→ What this task involves: Return each line of the material below exactly. Begin at the first and end on the line with "calls are removed.".

→ Data to use:
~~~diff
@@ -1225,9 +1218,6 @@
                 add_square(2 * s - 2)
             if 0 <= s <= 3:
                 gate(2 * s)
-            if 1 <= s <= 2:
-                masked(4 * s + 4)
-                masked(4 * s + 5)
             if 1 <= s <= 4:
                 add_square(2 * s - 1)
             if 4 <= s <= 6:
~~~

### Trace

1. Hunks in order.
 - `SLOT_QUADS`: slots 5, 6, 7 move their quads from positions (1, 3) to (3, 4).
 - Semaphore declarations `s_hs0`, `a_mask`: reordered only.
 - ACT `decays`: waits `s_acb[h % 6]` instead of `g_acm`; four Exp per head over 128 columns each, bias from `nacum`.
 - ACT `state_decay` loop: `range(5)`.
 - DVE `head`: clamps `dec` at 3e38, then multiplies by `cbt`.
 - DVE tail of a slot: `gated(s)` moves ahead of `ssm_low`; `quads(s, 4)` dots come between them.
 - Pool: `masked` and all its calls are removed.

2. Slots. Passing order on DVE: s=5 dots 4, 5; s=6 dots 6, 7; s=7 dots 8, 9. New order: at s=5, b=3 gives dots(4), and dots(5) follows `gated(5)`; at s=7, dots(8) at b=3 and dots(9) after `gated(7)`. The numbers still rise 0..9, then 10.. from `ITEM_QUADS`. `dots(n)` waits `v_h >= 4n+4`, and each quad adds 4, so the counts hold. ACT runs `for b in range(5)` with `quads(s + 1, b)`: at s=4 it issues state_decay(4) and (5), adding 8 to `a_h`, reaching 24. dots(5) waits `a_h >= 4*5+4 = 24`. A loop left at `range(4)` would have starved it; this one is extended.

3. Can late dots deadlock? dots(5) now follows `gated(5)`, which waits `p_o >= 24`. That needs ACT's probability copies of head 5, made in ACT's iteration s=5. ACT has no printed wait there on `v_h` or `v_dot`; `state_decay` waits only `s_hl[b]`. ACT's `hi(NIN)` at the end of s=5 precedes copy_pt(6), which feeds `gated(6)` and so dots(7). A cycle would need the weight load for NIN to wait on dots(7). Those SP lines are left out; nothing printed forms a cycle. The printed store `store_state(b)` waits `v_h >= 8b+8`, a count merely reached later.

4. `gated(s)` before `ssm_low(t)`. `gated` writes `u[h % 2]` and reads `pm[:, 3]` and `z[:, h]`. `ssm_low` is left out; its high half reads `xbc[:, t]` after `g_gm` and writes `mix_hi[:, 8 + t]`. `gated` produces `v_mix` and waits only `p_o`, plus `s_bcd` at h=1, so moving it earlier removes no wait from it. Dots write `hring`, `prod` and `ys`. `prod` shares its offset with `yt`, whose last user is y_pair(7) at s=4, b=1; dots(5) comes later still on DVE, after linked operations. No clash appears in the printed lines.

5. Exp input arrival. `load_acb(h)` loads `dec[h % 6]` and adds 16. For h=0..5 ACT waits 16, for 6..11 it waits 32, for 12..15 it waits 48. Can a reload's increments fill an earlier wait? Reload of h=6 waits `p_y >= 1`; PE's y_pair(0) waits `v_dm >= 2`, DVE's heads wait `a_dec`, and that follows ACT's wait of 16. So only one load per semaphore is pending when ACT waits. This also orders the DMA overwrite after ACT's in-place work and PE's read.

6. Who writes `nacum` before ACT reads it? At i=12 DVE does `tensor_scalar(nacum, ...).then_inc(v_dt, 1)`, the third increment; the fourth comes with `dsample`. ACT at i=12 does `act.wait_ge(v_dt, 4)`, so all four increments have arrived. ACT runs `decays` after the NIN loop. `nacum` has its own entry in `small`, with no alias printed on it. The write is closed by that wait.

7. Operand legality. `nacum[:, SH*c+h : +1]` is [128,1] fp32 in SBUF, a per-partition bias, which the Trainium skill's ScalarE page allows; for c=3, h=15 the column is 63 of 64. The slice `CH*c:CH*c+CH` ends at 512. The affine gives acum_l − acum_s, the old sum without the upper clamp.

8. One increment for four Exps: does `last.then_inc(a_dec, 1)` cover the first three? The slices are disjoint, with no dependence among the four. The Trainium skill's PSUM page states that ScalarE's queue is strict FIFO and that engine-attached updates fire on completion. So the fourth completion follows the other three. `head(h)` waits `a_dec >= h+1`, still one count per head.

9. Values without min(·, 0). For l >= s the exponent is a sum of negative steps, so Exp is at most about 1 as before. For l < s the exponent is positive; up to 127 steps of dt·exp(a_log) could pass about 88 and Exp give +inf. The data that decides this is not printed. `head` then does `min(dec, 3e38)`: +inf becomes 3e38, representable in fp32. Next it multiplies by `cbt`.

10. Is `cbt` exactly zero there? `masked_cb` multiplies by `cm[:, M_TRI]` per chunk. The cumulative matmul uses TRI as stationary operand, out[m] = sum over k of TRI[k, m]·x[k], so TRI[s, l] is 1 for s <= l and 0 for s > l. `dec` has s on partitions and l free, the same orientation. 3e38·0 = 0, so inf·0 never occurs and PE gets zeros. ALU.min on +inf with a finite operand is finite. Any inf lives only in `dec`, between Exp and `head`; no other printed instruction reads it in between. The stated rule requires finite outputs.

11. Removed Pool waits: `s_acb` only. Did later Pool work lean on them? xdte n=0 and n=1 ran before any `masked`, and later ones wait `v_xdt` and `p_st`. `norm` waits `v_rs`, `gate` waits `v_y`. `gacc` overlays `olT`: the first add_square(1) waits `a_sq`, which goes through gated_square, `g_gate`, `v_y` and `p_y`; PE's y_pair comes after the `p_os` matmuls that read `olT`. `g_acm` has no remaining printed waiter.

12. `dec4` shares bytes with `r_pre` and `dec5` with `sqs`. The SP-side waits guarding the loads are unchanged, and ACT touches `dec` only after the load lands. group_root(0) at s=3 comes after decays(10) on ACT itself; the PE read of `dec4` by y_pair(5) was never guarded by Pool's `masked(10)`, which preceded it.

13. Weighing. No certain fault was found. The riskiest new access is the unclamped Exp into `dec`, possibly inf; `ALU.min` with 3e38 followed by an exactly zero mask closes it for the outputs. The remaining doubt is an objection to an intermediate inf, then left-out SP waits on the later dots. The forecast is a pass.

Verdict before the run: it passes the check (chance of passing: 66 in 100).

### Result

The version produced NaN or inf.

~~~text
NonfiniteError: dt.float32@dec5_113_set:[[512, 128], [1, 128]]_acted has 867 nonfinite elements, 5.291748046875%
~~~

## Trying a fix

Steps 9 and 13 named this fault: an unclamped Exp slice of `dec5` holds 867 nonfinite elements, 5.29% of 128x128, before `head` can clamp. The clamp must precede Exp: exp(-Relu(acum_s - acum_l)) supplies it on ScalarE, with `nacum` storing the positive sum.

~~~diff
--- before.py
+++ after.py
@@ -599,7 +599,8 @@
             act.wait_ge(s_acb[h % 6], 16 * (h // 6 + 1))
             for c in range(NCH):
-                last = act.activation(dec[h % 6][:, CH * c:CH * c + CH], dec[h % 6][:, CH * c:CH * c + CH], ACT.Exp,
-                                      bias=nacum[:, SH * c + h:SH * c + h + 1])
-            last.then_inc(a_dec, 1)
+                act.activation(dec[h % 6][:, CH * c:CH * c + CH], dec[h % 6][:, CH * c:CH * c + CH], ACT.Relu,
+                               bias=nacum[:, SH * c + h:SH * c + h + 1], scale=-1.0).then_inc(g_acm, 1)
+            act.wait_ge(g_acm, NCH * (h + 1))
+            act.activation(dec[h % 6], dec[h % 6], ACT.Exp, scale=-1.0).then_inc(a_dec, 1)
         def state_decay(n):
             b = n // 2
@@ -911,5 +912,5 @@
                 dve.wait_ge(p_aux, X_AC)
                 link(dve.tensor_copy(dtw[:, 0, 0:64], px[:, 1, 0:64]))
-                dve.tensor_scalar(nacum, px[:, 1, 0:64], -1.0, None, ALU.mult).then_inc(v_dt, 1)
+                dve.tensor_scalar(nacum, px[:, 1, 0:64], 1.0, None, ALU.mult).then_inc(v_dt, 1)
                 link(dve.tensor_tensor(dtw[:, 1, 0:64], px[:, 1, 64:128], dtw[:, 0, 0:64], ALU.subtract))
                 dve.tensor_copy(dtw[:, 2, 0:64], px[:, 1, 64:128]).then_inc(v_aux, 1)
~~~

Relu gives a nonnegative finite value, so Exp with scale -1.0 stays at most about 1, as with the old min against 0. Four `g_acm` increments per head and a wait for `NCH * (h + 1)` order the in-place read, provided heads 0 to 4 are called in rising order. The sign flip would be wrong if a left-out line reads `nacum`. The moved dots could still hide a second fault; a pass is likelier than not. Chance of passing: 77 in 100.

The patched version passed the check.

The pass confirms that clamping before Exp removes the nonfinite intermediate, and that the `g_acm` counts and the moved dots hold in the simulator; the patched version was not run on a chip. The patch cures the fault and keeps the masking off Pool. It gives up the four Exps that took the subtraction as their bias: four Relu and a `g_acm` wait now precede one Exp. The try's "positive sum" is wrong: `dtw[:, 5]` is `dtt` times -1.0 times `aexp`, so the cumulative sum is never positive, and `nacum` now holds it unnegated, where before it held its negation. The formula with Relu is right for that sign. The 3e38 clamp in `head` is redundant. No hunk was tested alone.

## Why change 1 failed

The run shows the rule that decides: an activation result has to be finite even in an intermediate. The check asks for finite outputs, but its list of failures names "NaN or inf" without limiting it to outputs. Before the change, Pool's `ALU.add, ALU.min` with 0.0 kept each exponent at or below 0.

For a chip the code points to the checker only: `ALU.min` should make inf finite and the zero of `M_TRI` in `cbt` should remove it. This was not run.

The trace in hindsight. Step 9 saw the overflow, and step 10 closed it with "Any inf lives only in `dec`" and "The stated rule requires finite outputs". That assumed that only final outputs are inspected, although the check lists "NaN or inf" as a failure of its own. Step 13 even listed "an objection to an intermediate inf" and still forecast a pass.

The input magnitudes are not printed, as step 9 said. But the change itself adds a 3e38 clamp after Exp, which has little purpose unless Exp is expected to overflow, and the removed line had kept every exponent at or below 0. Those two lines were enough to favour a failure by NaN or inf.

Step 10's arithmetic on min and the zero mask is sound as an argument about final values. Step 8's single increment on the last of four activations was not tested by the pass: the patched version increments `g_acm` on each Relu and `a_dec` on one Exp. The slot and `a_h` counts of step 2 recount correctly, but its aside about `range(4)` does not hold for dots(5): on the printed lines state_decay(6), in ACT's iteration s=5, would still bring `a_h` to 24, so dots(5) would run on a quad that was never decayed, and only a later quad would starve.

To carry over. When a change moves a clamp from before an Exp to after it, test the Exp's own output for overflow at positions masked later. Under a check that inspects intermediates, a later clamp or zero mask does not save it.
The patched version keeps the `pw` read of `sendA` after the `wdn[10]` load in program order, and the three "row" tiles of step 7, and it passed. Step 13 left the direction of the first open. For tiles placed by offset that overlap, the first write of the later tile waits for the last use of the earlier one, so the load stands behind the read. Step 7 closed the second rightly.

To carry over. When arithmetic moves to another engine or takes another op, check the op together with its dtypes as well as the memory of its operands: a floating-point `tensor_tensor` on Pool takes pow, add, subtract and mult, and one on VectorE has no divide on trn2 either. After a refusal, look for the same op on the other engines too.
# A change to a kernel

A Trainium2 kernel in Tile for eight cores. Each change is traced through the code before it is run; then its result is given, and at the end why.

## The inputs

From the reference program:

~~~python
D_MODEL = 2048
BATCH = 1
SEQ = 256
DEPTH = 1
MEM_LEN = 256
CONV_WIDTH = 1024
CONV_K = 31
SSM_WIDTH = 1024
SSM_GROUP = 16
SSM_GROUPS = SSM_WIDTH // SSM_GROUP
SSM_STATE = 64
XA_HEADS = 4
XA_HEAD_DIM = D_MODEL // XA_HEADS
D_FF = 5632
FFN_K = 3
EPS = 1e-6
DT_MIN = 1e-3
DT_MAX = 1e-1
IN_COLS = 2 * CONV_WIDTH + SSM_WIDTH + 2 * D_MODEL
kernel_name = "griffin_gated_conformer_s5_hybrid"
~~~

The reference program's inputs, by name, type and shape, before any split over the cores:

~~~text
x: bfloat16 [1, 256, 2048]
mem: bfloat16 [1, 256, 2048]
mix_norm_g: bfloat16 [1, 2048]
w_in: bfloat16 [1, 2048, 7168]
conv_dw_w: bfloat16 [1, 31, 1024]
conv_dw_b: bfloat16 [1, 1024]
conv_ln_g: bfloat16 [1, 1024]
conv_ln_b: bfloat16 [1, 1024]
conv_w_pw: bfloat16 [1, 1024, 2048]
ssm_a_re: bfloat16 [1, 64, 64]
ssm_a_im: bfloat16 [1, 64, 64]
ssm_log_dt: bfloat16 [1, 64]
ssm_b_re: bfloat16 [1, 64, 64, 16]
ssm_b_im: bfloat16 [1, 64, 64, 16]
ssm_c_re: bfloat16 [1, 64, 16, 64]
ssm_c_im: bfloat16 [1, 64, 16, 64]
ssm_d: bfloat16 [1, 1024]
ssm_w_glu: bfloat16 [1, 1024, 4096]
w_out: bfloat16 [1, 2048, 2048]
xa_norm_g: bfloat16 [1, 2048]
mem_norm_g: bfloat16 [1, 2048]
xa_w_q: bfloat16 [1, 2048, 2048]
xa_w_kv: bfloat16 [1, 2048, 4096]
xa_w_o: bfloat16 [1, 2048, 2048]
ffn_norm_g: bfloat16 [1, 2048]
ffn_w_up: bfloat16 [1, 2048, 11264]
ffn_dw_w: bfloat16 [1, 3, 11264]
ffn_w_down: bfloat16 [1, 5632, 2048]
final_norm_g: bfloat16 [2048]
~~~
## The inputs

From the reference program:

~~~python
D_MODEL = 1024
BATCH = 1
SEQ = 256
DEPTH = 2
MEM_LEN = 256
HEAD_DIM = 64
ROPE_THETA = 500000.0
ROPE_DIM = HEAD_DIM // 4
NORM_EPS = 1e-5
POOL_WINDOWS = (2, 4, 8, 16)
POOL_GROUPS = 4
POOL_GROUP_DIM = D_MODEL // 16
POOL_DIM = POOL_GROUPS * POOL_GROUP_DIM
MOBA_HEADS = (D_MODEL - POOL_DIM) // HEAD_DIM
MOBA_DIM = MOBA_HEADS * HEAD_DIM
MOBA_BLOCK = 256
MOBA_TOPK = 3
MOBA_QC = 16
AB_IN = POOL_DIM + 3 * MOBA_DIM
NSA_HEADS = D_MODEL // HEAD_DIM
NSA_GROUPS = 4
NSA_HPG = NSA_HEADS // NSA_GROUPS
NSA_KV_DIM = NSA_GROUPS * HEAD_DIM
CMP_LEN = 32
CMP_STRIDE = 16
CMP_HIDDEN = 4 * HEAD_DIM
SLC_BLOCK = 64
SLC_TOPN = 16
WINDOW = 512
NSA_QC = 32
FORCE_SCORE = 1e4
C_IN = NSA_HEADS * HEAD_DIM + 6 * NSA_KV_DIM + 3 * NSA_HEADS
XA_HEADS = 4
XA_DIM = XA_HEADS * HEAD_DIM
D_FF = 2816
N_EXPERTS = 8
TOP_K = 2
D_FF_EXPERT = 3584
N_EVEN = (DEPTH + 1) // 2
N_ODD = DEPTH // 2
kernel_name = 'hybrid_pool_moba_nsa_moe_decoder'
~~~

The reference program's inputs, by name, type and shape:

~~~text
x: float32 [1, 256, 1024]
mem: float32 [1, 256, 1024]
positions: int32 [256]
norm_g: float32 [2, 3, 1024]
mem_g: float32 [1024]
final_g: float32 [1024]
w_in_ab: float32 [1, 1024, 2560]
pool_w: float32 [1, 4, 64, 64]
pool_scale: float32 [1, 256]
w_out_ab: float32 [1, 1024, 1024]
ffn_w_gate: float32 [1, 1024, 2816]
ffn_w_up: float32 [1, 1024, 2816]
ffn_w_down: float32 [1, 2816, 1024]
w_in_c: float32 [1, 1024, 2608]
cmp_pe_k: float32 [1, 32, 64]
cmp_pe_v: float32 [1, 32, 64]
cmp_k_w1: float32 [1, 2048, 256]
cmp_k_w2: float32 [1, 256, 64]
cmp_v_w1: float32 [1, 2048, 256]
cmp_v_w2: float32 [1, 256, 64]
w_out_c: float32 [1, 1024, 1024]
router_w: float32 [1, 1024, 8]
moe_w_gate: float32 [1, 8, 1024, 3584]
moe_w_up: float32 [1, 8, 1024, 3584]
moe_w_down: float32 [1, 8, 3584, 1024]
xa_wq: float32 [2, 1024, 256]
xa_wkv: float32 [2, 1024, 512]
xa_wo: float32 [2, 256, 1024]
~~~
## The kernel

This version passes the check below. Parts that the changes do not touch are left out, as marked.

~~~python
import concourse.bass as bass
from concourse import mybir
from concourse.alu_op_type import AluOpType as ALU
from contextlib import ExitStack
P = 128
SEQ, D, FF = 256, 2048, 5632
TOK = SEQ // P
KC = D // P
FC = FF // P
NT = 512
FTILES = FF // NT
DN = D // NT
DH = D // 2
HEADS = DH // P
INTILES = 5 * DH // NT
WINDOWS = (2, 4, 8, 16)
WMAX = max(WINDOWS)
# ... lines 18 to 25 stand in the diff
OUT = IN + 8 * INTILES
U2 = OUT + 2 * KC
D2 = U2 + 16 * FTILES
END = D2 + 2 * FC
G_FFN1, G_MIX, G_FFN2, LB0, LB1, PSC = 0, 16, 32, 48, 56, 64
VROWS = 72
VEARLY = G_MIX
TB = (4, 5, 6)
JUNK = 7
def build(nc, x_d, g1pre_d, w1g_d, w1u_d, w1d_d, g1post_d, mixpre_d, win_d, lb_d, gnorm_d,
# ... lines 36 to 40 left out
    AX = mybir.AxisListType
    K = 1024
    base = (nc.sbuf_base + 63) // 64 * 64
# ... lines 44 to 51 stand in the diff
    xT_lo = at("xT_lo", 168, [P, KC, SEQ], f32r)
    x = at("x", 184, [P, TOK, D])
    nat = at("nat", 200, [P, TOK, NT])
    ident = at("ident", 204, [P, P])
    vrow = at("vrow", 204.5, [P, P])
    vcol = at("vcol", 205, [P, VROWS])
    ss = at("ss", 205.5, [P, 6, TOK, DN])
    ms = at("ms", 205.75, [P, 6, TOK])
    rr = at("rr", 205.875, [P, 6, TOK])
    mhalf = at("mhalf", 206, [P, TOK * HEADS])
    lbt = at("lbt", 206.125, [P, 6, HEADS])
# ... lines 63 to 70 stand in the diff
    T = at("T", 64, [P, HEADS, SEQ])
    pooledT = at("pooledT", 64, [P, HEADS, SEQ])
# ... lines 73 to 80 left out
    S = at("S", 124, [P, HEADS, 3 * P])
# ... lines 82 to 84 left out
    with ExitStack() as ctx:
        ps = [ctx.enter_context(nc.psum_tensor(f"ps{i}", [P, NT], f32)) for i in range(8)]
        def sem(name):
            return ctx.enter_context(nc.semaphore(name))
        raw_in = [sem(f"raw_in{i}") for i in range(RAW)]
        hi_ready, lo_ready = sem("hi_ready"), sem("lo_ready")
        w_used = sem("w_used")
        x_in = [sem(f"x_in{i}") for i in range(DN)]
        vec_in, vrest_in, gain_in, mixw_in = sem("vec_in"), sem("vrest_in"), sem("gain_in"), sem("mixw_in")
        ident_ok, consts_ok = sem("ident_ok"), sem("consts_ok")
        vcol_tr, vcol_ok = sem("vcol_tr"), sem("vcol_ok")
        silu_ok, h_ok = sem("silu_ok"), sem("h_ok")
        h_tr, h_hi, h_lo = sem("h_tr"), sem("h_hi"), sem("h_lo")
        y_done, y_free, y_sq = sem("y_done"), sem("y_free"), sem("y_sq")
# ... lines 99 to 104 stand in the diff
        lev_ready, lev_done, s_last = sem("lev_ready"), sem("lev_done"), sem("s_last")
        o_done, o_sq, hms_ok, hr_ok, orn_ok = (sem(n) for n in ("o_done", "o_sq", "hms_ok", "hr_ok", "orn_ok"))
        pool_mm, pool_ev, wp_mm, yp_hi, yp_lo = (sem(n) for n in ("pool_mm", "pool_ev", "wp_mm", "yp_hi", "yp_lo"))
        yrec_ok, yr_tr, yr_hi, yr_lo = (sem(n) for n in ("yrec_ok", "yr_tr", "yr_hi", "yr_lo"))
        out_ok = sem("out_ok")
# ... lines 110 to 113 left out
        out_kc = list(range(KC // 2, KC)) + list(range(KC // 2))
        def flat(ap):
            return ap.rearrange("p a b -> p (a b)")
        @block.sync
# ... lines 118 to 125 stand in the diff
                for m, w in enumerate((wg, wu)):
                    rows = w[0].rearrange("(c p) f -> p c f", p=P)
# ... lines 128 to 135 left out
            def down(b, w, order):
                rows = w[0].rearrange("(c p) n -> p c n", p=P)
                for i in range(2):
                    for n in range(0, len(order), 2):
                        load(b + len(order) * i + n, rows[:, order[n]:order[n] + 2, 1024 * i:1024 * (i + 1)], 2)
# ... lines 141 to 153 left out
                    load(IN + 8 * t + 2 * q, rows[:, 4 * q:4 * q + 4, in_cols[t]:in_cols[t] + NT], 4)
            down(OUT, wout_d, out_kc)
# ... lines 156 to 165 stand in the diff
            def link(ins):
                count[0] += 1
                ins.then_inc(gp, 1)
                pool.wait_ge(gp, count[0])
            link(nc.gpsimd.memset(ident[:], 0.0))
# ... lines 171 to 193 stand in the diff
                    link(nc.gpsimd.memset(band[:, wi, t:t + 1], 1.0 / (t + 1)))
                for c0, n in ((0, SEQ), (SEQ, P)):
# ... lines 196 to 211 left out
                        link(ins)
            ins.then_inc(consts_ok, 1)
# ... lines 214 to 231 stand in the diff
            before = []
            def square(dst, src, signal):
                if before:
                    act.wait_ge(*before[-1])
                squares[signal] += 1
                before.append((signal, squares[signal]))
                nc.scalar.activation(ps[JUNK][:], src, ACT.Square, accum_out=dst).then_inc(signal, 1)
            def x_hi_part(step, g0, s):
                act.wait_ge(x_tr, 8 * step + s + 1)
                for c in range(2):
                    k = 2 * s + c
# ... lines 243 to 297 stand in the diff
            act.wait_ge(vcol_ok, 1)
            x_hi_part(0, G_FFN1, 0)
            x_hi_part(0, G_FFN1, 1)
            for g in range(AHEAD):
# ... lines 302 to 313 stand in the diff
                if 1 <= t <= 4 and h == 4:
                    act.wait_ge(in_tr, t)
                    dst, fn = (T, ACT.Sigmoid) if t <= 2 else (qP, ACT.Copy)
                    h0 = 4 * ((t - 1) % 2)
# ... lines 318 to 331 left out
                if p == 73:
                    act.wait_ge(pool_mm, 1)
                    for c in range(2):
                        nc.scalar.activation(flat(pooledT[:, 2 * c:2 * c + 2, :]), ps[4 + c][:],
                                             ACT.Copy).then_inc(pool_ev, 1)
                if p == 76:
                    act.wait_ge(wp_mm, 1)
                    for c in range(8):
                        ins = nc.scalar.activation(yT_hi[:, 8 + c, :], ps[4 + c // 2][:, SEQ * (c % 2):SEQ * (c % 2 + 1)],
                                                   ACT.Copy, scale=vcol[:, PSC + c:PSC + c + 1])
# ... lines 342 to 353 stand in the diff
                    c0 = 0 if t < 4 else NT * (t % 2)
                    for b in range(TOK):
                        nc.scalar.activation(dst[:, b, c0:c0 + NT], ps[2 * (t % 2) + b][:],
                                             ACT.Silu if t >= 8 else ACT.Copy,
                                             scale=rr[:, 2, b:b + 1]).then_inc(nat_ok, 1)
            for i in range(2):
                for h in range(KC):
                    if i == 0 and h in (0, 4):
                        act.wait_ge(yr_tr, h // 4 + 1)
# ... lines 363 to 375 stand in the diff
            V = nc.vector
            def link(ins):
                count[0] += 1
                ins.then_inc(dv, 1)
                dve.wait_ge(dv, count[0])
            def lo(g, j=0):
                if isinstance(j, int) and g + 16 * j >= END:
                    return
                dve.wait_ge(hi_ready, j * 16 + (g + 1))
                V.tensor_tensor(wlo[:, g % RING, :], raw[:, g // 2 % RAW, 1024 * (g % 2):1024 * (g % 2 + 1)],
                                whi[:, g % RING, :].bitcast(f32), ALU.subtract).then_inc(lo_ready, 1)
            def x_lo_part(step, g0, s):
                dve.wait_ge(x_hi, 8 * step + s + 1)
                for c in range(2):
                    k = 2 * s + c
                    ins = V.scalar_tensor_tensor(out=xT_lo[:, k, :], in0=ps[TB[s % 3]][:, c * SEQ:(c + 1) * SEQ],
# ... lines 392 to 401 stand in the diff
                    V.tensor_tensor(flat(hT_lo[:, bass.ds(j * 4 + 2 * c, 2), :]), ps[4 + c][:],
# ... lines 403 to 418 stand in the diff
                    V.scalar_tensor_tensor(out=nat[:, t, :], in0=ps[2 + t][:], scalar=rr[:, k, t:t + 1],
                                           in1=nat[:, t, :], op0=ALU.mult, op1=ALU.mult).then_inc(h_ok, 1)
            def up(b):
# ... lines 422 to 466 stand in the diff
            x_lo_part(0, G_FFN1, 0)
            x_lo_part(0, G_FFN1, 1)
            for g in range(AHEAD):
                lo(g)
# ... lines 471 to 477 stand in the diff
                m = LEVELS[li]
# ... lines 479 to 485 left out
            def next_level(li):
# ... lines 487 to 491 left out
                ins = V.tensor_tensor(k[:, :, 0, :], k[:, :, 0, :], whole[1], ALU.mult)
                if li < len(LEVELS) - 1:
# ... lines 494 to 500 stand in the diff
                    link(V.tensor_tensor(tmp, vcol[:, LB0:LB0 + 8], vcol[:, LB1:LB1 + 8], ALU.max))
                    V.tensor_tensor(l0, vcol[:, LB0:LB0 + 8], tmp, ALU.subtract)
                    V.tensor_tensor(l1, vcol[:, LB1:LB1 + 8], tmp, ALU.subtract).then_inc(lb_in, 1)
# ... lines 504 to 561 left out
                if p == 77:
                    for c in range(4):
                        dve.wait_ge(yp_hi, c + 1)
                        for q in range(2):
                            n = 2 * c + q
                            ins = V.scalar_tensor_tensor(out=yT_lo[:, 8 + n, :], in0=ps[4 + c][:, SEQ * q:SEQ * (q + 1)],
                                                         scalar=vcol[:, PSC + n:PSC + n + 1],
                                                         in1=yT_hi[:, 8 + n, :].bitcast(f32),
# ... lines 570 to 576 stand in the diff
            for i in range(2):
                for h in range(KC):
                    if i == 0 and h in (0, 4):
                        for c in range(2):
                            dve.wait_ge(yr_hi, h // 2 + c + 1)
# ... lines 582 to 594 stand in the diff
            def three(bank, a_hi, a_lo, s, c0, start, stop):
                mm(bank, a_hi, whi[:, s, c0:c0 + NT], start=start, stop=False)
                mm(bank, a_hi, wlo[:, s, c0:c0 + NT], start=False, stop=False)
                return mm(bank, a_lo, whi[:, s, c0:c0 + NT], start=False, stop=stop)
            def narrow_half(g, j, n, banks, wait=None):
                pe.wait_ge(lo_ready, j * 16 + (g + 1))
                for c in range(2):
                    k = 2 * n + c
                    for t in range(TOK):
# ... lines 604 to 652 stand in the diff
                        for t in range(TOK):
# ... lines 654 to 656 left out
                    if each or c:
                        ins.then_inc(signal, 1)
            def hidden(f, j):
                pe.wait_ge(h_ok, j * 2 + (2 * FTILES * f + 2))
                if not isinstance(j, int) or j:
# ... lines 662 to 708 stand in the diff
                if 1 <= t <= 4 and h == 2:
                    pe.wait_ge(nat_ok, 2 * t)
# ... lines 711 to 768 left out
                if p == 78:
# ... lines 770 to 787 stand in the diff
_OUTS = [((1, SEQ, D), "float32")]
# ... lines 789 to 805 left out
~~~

→ Output of the task:
~~~diff
@@ -1225,9 +1218,6 @@
                 add_square(2 * s - 2)
             if 0 <= s <= 3:
                 gate(2 * s)
-            if 1 <= s <= 2:
-                masked(4 * s + 4)
-                masked(4 * s + 5)
             if 1 <= s <= 4:
                 add_square(2 * s - 1)
             if 4 <= s <= 6:
~~~

### Trace

1. Hunks in order.
 - `SLOT_QUADS`: slots 5, 6, 7 move their quads from positions (1, 3) to (3, 4).
 - Semaphore declarations `s_hs0`, `a_mask`: reordered only.
 - ACT `decays`: waits `s_acb[h % 6]` instead of `g_acm`; four Exp per head over 128 columns each, bias from `nacum`.
 - ACT `state_decay` loop: `range(5)`.
 - DVE `head`: clamps `dec` at 3e38, then multiplies by `cbt`.
 - DVE tail of a slot: `gated(s)` moves ahead of `ssm_low`; `quads(s, 4)` dots come between them.
 - Pool: `masked` and all its calls are removed.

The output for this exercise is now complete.